DATA EXCERPTS -

'''

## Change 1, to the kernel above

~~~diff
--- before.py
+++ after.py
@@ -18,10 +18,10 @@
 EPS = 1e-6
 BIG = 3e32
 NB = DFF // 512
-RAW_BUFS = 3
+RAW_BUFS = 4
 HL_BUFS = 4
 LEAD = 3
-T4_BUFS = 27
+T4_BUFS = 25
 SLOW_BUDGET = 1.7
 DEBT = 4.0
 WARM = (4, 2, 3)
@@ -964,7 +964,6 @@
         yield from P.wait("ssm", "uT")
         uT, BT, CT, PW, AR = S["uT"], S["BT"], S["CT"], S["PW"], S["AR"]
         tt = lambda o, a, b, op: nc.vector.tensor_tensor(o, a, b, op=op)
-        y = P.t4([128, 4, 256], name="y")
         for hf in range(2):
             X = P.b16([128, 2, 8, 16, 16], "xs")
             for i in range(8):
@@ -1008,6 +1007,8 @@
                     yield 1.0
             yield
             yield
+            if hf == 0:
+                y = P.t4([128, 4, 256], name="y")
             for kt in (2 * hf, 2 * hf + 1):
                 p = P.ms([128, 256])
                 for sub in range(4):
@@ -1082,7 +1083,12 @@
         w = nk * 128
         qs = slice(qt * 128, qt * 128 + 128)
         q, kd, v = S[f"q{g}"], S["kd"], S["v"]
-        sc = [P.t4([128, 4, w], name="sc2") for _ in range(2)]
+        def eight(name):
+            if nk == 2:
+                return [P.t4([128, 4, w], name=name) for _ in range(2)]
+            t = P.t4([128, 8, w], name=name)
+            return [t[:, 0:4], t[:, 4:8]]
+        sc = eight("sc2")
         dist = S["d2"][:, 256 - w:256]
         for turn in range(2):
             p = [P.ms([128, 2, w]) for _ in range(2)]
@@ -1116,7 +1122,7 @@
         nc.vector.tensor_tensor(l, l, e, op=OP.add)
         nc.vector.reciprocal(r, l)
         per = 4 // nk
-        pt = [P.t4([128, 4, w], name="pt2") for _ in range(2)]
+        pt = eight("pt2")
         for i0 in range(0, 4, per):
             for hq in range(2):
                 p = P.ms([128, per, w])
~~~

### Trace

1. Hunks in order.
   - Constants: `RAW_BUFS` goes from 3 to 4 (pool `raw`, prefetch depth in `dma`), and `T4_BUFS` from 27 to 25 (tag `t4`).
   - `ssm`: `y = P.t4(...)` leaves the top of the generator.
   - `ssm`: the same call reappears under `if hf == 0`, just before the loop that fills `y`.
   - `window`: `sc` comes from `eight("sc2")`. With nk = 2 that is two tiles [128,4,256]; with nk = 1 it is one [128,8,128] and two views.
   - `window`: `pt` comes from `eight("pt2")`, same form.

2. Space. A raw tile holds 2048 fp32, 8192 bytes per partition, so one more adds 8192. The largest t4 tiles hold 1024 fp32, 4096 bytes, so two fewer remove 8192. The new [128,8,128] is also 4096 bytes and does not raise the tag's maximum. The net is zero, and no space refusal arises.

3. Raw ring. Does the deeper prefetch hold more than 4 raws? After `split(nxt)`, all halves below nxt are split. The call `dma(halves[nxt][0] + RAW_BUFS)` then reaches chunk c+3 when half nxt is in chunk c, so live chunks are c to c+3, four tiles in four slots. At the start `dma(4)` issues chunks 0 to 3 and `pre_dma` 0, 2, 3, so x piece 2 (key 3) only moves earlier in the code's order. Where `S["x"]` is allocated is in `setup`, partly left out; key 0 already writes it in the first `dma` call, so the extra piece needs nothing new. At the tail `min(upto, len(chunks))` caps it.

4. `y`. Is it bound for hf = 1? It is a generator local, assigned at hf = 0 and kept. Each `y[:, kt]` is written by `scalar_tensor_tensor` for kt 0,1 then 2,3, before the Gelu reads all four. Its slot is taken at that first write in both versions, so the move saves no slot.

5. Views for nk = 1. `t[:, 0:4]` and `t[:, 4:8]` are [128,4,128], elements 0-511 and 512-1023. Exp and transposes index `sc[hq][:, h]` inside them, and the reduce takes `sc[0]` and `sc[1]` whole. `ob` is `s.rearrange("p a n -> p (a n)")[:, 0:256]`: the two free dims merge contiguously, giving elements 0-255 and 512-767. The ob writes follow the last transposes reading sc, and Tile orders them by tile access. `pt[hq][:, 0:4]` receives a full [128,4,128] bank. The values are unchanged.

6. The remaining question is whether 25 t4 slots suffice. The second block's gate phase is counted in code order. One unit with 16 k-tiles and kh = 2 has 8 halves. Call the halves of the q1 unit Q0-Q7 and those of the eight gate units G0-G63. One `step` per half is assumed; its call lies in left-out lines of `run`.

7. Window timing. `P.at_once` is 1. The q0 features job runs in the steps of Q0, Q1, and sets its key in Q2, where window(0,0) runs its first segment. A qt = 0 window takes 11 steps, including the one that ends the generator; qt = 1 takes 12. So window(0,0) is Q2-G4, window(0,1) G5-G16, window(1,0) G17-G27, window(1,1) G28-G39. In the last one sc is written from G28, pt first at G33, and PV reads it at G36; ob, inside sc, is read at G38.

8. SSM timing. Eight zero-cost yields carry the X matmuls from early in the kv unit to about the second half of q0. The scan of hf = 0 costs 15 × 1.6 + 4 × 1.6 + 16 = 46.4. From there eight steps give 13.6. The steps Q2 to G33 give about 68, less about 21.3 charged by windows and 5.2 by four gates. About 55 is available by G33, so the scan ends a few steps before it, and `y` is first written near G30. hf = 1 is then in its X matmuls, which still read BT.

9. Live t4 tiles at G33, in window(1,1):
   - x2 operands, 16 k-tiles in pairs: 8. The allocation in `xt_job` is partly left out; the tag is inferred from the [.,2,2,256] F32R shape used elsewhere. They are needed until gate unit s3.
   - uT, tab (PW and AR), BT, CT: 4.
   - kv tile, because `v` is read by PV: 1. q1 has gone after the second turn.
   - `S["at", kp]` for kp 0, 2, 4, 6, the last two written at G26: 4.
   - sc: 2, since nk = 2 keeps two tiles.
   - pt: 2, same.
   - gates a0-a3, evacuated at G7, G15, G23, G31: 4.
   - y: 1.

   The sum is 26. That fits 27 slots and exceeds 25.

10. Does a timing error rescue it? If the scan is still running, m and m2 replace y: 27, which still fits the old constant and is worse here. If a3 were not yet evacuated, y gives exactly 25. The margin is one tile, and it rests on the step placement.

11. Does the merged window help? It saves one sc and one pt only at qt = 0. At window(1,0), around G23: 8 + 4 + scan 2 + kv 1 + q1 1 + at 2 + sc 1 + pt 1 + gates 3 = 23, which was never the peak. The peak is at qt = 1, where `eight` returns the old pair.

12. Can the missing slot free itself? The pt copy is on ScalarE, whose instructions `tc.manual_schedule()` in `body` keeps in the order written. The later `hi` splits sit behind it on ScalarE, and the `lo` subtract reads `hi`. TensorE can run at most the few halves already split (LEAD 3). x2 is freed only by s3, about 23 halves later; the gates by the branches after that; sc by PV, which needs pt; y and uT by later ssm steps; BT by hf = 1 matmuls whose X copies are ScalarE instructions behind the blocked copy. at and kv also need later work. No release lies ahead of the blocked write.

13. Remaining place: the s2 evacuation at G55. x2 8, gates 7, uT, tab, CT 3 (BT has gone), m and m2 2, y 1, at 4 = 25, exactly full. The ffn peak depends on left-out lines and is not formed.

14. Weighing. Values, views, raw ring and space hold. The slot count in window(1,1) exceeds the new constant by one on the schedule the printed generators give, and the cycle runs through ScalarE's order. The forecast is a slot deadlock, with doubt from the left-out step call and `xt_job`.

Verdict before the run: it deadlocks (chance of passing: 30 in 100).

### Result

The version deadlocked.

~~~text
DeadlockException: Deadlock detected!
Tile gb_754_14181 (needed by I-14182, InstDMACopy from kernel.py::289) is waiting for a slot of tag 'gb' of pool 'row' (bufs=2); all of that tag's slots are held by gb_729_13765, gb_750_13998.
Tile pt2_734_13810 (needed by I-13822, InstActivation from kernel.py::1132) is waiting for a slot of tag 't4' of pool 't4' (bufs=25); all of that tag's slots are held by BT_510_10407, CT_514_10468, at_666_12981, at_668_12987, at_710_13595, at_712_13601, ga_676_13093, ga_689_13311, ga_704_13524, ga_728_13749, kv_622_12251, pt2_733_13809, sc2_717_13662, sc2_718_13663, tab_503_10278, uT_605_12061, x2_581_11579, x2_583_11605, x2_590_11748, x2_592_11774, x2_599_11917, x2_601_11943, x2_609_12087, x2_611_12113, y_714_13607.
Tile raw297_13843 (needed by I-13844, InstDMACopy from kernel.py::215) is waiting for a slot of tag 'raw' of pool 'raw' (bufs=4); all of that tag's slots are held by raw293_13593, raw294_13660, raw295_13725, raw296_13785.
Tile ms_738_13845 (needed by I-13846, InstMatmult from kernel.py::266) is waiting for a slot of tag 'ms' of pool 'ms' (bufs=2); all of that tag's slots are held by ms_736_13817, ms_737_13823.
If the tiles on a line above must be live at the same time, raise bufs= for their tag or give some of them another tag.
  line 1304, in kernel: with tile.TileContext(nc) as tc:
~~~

'''

TASK TO CARRY OUT -
What you return must be the lines above that run from the line with "The version deadlocked." to the line with "Tile gb_754_14181 (needed", inclusive, each copied exactly.

WRITTEN RESPONSE -
The version deadlocked.

~~~text
DeadlockException: Deadlock detected!
Tile gb_754_14181 (needed by I-14182, InstDMACopy from kernel.py::289) is waiting for a slot of tag 'gb' of pool 'row' (bufs=2); all of that tag's slots are held by gb_729_13765, gb_750_13998.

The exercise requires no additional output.